- _What you are asked to do_
Return the listing beneath precisely, with every line intact.

#### Provided records

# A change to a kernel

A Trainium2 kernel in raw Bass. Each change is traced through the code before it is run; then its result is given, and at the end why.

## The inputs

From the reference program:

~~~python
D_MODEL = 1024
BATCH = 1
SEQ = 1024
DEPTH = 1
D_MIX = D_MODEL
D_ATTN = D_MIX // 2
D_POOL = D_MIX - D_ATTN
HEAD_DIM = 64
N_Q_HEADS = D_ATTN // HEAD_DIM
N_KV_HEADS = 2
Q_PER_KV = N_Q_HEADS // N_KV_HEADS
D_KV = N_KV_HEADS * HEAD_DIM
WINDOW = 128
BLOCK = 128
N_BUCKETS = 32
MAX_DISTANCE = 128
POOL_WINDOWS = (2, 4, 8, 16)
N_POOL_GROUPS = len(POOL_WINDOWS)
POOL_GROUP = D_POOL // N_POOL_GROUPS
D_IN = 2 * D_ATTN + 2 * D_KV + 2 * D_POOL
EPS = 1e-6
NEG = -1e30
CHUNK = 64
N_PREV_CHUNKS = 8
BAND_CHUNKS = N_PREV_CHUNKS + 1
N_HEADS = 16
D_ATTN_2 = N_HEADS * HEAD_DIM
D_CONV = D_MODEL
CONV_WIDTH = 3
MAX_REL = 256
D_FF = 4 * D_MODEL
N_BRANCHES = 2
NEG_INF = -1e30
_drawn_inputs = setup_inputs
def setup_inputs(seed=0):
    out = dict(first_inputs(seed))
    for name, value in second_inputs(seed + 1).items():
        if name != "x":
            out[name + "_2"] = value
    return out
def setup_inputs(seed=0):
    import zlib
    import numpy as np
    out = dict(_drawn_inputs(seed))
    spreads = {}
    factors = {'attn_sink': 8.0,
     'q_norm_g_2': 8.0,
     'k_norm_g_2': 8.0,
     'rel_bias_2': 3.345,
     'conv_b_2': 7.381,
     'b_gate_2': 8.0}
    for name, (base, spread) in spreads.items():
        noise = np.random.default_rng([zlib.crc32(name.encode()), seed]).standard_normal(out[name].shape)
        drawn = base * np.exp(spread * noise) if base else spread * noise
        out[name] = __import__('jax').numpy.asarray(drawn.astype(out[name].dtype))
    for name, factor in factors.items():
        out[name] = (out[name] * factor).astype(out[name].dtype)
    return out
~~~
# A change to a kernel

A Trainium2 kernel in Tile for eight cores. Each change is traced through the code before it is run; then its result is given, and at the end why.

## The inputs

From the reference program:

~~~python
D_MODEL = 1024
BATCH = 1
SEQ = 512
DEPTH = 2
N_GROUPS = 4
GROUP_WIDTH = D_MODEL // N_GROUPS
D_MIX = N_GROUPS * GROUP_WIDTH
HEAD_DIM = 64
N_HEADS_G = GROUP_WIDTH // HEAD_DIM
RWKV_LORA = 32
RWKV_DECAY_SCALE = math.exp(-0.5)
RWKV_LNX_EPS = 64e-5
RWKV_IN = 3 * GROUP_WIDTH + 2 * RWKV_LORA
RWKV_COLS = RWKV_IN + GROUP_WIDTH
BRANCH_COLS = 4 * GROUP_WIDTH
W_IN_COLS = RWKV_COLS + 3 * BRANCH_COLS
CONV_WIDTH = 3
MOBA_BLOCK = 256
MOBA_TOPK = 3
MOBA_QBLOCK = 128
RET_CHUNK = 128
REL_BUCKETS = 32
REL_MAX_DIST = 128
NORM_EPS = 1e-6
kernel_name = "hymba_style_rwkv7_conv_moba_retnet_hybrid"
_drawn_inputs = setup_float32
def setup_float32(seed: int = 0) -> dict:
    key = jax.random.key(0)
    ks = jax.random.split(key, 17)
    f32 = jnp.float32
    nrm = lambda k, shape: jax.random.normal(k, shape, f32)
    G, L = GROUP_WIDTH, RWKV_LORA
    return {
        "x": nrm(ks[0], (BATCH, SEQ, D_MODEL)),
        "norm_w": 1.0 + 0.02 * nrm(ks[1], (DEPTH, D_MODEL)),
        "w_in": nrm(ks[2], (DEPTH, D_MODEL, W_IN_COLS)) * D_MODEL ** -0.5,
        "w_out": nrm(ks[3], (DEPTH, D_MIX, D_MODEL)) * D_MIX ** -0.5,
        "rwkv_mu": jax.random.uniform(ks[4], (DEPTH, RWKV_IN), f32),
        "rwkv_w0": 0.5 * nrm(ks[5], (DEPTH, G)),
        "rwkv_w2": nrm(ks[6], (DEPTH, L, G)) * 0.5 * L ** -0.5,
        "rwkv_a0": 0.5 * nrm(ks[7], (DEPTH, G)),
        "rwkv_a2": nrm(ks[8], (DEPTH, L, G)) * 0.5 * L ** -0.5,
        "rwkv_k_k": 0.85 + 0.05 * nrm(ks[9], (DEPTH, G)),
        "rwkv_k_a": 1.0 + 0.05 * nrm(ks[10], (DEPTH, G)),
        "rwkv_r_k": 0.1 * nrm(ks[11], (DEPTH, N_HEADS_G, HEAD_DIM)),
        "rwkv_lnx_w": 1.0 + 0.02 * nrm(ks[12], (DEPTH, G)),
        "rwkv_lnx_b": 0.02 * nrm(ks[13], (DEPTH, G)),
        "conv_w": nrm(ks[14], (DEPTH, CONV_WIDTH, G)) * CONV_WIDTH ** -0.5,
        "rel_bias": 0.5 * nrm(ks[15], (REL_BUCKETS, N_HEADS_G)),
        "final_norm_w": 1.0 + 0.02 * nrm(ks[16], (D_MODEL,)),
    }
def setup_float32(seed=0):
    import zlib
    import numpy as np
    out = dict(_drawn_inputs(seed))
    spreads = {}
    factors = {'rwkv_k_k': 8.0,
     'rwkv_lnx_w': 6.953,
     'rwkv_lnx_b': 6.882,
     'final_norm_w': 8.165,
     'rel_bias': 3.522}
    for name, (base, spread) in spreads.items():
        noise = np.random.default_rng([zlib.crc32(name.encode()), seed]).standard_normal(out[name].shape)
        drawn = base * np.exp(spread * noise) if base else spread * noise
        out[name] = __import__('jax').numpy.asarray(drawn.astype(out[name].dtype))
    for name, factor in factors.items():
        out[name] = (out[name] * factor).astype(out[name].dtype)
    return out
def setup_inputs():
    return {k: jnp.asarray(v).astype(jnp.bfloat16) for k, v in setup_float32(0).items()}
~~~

########

- _Response area_
# A change to a kernel

A Trainium2 kernel in raw Bass. Each change is traced through the code before it is run; then its result is given, and at the end why.

## The inputs

From the reference program:

~~~python
D_MODEL = 1024
BATCH = 1
SEQ = 1024
DEPTH = 1
D_MIX = D_MODEL
D_ATTN = D_MIX // 2
D_POOL = D_MIX - D_ATTN
HEAD_DIM = 64
N_Q_HEADS = D_ATTN // HEAD_DIM
N_KV_HEADS = 2
Q_PER_KV = N_Q_HEADS // N_KV_HEADS
D_KV = N_KV_HEADS * HEAD_DIM
WINDOW = 128
BLOCK = 128
N_BUCKETS = 32
MAX_DISTANCE = 128
POOL_WINDOWS = (2, 4, 8, 16)
N_POOL_GROUPS = len(POOL_WINDOWS)
POOL_GROUP = D_POOL // N_POOL_GROUPS
D_IN = 2 * D_ATTN + 2 * D_KV + 2 * D_POOL
EPS = 1e-6
NEG = -1e30
CHUNK = 64
N_PREV_CHUNKS = 8
BAND_CHUNKS = N_PREV_CHUNKS + 1
N_HEADS = 16
D_ATTN_2 = N_HEADS * HEAD_DIM
D_CONV = D_MODEL
CONV_WIDTH = 3
MAX_REL = 256
D_FF = 4 * D_MODEL
N_BRANCHES = 2
NEG_INF = -1e30
_drawn_inputs = setup_inputs
def setup_inputs(seed=0):
    out = dict(first_inputs(seed))
    for name, value in second_inputs(seed + 1).items():
        if name != "x":
            out[name + "_2"] = value
    return out
def setup_inputs(seed=0):
    import zlib
    import numpy as np
    out = dict(_drawn_inputs(seed))
    spreads = {}
    factors = {'attn_sink': 8.0,
     'q_norm_g_2': 8.0,
     'k_norm_g_2': 8.0,
     'rel_bias_2': 3.345,
     'conv_b_2': 7.381,
     'b_gate_2': 8.0}
    for name, (base, spread) in spreads.items():
        noise = np.random.default_rng([zlib.crc32(name.encode()), seed]).standard_normal(out[name].shape)
        drawn = base * np.exp(spread * noise) if base else spread * noise
        out[name] = __import__('jax').numpy.asarray(drawn.astype(out[name].dtype))
    for name, factor in factors.items():
        out[name] = (out[name] * factor).astype(out[name].dtype)
    return out
~~~
# A change to a kernel

A Trainium2 kernel in Tile for eight cores. Each change is traced through the code before it is run; then its result is given, and at the end why.

## The inputs

From the reference program:

~~~python
D_MODEL = 1024
BATCH = 1
SEQ = 512
DEPTH = 2
N_GROUPS = 4
GROUP_WIDTH = D_MODEL // N_GROUPS
D_MIX = N_GROUPS * GROUP_WIDTH
HEAD_DIM = 64
N_HEADS_G = GROUP_WIDTH // HEAD_DIM
RWKV_LORA = 32
RWKV_DECAY_SCALE = math.exp(-0.5)
RWKV_LNX_EPS = 64e-5
RWKV_IN = 3 * GROUP_WIDTH + 2 * RWKV_LORA
RWKV_COLS = RWKV_IN + GROUP_WIDTH
BRANCH_COLS = 4 * GROUP_WIDTH
W_IN_COLS = RWKV_COLS + 3 * BRANCH_COLS
CONV_WIDTH = 3
MOBA_BLOCK = 256
MOBA_TOPK = 3
MOBA_QBLOCK = 128
RET_CHUNK = 128
REL_BUCKETS = 32
REL_MAX_DIST = 128
NORM_EPS = 1e-6
kernel_name = "hymba_style_rwkv7_conv_moba_retnet_hybrid"
_drawn_inputs = setup_float32
def setup_float32(seed: int = 0) -> dict:
    key = jax.random.key(0)
    ks = jax.random.split(key, 17)
    f32 = jnp.float32
    nrm = lambda k, shape: jax.random.normal(k, shape, f32)
    G, L = GROUP_WIDTH, RWKV_LORA
    return {
        "x": nrm(ks[0], (BATCH, SEQ, D_MODEL)),
        "norm_w": 1.0 + 0.02 * nrm(ks[1], (DEPTH, D_MODEL)),
        "w_in": nrm(ks[2], (DEPTH, D_MODEL, W_IN_COLS)) * D_MODEL ** -0.5,
        "w_out": nrm(ks[3], (DEPTH, D_MIX, D_MODEL)) * D_MIX ** -0.5,
        "rwkv_mu": jax.random.uniform(ks[4], (DEPTH, RWKV_IN), f32),
        "rwkv_w0": 0.5 * nrm(ks[5], (DEPTH, G)),
        "rwkv_w2": nrm(ks[6], (DEPTH, L, G)) * 0.5 * L ** -0.5,
        "rwkv_a0": 0.5 * nrm(ks[7], (DEPTH, G)),
        "rwkv_a2": nrm(ks[8], (DEPTH, L, G)) * 0.5 * L ** -0.5,
        "rwkv_k_k": 0.85 + 0.05 * nrm(ks[9], (DEPTH, G)),
        "rwkv_k_a": 1.0 + 0.05 * nrm(ks[10], (DEPTH, G)),
        "rwkv_r_k": 0.1 * nrm(ks[11], (DEPTH, N_HEADS_G, HEAD_DIM)),
        "rwkv_lnx_w": 1.0 + 0.02 * nrm(ks[12], (DEPTH, G)),
        "rwkv_lnx_b": 0.02 * nrm(ks[13], (DEPTH, G)),
        "conv_w": nrm(ks[14], (DEPTH, CONV_WIDTH, G)) * CONV_WIDTH ** -0.5,
        "rel_bias": 0.5 * nrm(ks[15], (REL_BUCKETS, N_HEADS_G)),
        "final_norm_w": 1.0 + 0.02 * nrm(ks[16], (D_MODEL,)),
    }
def setup_float32(seed=0):
    import zlib
    import numpy as np
    out = dict(_drawn_inputs(seed))
    spreads = {}
    factors = {'rwkv_k_k': 8.0,
     'rwkv_lnx_w': 6.953,
     'rwkv_lnx_b': 6.882,
     'final_norm_w': 8.165,
     'rel_bias': 3.522}
    for name, (base, spread) in spreads.items():
        noise = np.random.default_rng([zlib.crc32(name.encode()), seed]).standard_normal(out[name].shape)
        drawn = base * np.exp(spread * noise) if base else spread * noise
        out[name] = __import__('jax').numpy.asarray(drawn.astype(out[name].dtype))
    for name, factor in factors.items():
        out[name] = (out[name] * factor).astype(out[name].dtype)
    return out
def setup_inputs():
    return {k: jnp.asarray(v).astype(jnp.bfloat16) for k, v in setup_float32(0).items()}
~~~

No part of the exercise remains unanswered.